Problem requirements: Reproduce, with no alteration, the span of lines that begins at the line containing "line 1417, in" and ends at the last line of the records, both ends included, and nothing else.

*** Records for the exercise ***

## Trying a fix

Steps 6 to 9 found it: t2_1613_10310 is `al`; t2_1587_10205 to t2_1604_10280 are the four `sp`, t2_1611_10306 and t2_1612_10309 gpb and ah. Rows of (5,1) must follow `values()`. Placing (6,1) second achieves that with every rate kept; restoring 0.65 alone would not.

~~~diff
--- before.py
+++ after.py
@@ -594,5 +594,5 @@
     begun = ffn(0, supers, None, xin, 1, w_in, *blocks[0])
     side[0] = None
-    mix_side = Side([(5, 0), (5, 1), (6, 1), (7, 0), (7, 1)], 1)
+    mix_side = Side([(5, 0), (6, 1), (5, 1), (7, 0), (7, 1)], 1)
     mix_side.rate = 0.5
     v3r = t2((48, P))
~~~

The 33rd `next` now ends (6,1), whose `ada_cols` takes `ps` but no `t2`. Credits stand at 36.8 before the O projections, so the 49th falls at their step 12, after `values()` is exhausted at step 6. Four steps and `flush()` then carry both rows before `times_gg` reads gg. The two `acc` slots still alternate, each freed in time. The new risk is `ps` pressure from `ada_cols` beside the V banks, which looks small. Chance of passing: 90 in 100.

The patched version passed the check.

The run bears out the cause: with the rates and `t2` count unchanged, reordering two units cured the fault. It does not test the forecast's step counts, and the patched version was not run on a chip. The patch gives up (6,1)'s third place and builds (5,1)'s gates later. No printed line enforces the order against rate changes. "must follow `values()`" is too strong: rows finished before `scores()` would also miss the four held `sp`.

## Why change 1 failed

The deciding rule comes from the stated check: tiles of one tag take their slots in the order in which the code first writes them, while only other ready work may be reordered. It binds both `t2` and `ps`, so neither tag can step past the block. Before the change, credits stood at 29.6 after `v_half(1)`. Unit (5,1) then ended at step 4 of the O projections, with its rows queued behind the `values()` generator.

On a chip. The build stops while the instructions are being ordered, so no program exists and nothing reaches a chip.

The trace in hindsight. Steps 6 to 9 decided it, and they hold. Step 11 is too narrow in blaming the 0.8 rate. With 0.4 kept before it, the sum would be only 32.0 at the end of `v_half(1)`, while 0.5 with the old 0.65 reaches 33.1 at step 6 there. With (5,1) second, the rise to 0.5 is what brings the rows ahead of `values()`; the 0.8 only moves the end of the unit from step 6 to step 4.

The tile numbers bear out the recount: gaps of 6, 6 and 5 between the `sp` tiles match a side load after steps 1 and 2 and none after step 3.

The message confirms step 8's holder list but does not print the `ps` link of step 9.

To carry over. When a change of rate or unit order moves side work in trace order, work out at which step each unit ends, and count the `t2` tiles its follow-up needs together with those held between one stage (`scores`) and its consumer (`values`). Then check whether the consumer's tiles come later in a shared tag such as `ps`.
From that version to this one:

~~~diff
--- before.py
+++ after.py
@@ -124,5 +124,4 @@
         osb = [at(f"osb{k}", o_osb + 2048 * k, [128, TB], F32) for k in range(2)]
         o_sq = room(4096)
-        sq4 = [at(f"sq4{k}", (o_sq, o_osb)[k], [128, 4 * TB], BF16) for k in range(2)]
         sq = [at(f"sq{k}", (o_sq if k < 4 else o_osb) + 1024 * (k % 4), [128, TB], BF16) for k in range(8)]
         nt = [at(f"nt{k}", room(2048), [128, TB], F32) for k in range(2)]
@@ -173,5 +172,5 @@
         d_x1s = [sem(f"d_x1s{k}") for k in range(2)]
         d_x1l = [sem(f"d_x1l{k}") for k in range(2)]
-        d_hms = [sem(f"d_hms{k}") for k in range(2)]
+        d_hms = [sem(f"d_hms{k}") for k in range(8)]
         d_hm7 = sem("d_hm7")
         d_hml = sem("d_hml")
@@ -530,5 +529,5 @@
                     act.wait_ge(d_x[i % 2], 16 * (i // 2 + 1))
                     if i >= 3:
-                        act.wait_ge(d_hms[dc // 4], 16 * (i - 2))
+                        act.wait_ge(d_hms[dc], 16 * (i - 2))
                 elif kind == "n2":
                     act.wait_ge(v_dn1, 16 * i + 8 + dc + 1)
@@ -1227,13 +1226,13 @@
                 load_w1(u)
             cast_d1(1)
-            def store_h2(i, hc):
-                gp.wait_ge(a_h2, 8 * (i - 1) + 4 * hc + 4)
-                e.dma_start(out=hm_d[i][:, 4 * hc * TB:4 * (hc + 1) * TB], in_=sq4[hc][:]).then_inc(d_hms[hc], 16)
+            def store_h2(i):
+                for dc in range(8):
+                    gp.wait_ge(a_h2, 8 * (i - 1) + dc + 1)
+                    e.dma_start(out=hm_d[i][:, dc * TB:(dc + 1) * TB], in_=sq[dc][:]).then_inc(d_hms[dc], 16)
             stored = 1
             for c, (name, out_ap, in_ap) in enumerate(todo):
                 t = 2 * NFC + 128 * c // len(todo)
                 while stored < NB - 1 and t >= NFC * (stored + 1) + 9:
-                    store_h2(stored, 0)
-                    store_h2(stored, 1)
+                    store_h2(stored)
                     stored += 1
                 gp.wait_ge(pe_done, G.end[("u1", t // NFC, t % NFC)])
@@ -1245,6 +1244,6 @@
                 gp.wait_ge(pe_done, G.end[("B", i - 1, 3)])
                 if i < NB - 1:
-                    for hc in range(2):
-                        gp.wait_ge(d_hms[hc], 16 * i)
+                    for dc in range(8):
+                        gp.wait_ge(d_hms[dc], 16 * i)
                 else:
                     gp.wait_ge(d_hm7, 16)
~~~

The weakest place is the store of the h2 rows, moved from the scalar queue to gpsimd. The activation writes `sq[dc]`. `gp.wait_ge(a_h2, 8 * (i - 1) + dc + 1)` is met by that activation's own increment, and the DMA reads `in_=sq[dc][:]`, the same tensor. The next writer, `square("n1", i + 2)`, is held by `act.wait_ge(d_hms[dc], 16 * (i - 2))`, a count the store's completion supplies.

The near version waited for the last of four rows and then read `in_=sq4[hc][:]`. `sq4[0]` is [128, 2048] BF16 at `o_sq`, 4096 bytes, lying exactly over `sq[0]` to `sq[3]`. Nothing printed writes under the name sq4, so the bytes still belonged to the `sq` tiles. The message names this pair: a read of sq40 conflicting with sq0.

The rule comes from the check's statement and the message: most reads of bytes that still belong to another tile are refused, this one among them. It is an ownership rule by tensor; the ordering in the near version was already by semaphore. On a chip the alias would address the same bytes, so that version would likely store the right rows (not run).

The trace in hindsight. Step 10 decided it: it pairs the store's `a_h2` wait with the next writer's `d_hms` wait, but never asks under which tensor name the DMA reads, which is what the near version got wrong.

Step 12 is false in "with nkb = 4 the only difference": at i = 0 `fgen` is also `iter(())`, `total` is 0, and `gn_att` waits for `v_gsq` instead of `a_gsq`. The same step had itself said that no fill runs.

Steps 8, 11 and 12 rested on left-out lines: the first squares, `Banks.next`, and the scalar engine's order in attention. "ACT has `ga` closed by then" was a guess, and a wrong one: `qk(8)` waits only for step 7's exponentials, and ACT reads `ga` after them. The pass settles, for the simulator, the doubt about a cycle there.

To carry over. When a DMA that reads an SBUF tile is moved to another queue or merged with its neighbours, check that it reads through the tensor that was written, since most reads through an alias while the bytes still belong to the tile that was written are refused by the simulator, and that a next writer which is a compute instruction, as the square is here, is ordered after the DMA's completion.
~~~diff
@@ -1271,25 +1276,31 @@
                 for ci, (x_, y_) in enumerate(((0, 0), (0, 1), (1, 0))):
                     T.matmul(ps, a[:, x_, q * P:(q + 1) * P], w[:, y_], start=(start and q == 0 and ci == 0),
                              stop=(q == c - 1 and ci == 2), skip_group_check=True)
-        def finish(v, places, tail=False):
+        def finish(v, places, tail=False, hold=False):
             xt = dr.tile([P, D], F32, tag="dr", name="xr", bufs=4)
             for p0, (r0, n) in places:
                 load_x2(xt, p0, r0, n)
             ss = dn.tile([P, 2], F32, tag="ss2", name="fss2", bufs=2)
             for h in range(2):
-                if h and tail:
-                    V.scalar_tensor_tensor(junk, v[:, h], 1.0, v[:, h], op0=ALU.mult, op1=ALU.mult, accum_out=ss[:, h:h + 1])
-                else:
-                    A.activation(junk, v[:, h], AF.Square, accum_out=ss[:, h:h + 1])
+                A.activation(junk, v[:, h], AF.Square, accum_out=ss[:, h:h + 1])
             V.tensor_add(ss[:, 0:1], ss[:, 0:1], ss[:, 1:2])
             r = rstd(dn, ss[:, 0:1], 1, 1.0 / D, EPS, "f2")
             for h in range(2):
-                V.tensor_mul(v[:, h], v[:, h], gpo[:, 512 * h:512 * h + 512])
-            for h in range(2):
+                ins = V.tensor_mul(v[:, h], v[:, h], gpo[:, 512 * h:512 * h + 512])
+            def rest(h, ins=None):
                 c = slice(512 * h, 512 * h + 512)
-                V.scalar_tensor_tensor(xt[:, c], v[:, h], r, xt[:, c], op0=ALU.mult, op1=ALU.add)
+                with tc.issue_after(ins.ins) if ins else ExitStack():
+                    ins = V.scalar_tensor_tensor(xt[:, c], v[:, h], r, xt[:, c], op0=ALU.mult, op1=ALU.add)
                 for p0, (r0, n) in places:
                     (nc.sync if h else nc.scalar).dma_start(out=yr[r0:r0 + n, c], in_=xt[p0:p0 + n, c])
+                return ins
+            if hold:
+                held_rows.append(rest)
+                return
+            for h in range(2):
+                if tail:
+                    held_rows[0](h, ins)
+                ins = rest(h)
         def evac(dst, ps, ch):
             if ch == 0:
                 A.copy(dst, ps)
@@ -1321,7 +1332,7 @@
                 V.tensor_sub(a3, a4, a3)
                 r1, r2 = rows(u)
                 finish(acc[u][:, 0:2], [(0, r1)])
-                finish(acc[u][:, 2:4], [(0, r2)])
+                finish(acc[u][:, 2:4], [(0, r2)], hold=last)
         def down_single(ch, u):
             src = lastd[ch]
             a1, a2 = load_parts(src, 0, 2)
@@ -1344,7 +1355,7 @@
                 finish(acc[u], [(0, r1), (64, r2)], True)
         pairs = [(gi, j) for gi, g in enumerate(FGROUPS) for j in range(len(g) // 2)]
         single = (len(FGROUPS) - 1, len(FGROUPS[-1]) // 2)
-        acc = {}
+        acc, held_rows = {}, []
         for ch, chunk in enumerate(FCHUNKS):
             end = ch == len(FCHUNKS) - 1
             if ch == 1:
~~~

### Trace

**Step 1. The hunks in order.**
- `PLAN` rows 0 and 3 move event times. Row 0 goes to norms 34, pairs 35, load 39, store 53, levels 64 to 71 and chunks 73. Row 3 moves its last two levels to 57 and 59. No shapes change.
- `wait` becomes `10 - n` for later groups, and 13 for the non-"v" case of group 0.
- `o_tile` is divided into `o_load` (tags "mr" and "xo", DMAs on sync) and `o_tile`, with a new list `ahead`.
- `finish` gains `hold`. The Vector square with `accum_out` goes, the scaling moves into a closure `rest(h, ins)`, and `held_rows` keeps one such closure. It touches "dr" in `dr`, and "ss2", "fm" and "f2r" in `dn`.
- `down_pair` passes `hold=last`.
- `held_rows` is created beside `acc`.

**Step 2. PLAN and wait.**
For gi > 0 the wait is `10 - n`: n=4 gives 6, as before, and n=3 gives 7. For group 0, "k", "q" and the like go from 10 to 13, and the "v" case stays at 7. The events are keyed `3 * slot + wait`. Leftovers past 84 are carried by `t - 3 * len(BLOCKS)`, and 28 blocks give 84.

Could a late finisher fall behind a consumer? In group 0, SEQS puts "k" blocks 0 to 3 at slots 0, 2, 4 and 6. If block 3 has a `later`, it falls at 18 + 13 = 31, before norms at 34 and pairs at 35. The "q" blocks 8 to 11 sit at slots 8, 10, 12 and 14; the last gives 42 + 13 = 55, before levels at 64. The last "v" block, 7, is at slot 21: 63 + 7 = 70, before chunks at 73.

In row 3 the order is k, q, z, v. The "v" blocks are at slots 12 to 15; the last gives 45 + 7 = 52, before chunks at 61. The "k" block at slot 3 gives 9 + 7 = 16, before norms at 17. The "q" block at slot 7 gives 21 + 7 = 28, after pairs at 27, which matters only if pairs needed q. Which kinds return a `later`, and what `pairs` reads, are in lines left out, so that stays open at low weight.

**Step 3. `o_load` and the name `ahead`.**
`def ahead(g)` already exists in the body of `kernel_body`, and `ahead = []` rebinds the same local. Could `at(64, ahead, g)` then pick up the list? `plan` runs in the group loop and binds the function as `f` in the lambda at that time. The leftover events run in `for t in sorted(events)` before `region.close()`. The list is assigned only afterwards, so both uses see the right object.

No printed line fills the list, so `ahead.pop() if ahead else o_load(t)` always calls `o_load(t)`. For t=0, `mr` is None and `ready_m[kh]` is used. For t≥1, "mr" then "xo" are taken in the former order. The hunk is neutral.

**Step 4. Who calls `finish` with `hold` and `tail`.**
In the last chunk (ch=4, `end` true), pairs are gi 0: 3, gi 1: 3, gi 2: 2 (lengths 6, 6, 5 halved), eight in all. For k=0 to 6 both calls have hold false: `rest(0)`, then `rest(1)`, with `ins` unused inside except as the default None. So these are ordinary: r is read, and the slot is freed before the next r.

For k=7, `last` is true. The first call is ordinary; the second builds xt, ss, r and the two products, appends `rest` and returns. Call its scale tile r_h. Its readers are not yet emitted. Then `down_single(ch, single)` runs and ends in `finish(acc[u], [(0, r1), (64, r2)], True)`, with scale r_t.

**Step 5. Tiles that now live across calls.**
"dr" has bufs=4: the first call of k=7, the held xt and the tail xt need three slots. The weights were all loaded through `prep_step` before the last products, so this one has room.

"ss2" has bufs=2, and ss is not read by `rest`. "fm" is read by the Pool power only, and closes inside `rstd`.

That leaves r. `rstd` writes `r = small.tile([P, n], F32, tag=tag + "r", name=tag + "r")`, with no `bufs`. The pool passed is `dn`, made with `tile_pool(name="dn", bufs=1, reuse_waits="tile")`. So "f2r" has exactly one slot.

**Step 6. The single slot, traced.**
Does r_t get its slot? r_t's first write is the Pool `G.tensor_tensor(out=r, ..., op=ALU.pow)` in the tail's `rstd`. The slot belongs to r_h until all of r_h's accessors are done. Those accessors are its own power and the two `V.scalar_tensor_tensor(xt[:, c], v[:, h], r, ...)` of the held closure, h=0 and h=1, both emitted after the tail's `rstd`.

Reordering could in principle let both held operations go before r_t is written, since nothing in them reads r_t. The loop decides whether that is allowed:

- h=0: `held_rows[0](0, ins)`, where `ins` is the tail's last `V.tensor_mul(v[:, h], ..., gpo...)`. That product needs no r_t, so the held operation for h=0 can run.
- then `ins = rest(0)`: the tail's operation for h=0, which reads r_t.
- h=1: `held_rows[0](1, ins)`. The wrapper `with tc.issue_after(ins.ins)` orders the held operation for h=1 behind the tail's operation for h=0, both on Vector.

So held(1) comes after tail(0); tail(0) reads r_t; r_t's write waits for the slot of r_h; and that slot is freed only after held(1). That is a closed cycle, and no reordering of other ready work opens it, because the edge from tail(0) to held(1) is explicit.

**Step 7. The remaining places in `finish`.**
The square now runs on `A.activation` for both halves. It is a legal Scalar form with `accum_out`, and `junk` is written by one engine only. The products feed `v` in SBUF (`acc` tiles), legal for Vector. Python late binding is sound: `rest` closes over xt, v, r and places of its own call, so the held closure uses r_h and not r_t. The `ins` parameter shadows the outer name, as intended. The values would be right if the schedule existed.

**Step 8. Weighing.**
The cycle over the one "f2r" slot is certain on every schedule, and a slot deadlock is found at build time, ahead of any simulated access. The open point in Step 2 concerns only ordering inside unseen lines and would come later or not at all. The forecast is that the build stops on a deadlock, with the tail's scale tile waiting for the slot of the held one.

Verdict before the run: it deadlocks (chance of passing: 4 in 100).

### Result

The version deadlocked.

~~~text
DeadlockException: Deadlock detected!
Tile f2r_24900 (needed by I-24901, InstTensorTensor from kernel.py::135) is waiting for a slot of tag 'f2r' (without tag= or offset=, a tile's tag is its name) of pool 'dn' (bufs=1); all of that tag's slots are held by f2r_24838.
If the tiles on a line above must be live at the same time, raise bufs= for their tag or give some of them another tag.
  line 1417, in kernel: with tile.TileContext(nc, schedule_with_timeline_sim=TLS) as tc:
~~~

***

Task answer:
  line 1417, in kernel: with tile.TileContext(nc, schedule_with_timeline_sim=TLS) as tc:
~~~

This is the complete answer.